### PROBLEM TO WORK ON:
Only an exact copy of the records below will serve as the answer.

** TASK MATERIAL follows **

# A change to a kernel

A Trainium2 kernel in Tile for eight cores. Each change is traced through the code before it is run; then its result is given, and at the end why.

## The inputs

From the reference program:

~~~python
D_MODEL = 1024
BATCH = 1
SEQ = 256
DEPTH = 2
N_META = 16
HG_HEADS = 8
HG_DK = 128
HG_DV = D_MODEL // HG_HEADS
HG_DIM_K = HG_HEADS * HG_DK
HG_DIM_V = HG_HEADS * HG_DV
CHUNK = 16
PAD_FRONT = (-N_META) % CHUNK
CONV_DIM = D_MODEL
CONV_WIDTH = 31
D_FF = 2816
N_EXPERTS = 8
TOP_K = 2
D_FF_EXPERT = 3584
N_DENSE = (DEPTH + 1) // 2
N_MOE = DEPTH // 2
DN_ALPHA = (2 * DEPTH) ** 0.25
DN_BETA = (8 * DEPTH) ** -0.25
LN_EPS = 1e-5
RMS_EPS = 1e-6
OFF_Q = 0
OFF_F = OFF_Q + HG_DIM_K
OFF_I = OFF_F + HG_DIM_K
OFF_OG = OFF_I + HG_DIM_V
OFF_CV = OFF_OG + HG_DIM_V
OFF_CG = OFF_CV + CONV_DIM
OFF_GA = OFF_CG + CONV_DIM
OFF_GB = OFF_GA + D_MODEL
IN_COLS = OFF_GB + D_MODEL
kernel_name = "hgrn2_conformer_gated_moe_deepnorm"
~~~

** End of TASK MATERIAL **

### PROBLEM SOLUTION:
# A change to a kernel

A Trainium2 kernel in Tile for eight cores. Each change is traced through the code before it is run; then its result is given, and at the end why.

## The inputs

From the reference program:

~~~python
D_MODEL = 1024
BATCH = 1
SEQ = 256
DEPTH = 2
N_META = 16
HG_HEADS = 8
HG_DK = 128
HG_DV = D_MODEL // HG_HEADS
HG_DIM_K = HG_HEADS * HG_DK
HG_DIM_V = HG_HEADS * HG_DV
CHUNK = 16
PAD_FRONT = (-N_META) % CHUNK
CONV_DIM = D_MODEL
CONV_WIDTH = 31
D_FF = 2816
N_EXPERTS = 8
TOP_K = 2
D_FF_EXPERT = 3584
N_DENSE = (DEPTH + 1) // 2
N_MOE = DEPTH // 2
DN_ALPHA = (2 * DEPTH) ** 0.25
DN_BETA = (8 * DEPTH) ** -0.25
LN_EPS = 1e-5
RMS_EPS = 1e-6
OFF_Q = 0
OFF_F = OFF_Q + HG_DIM_K
OFF_I = OFF_F + HG_DIM_K
OFF_OG = OFF_I + HG_DIM_V
OFF_CV = OFF_OG + HG_DIM_V
OFF_CG = OFF_CV + CONV_DIM
OFF_GA = OFF_CG + CONV_DIM
OFF_GB = OFF_GA + D_MODEL
IN_COLS = OFF_GB + D_MODEL
kernel_name = "hgrn2_conformer_gated_moe_deepnorm"
~~~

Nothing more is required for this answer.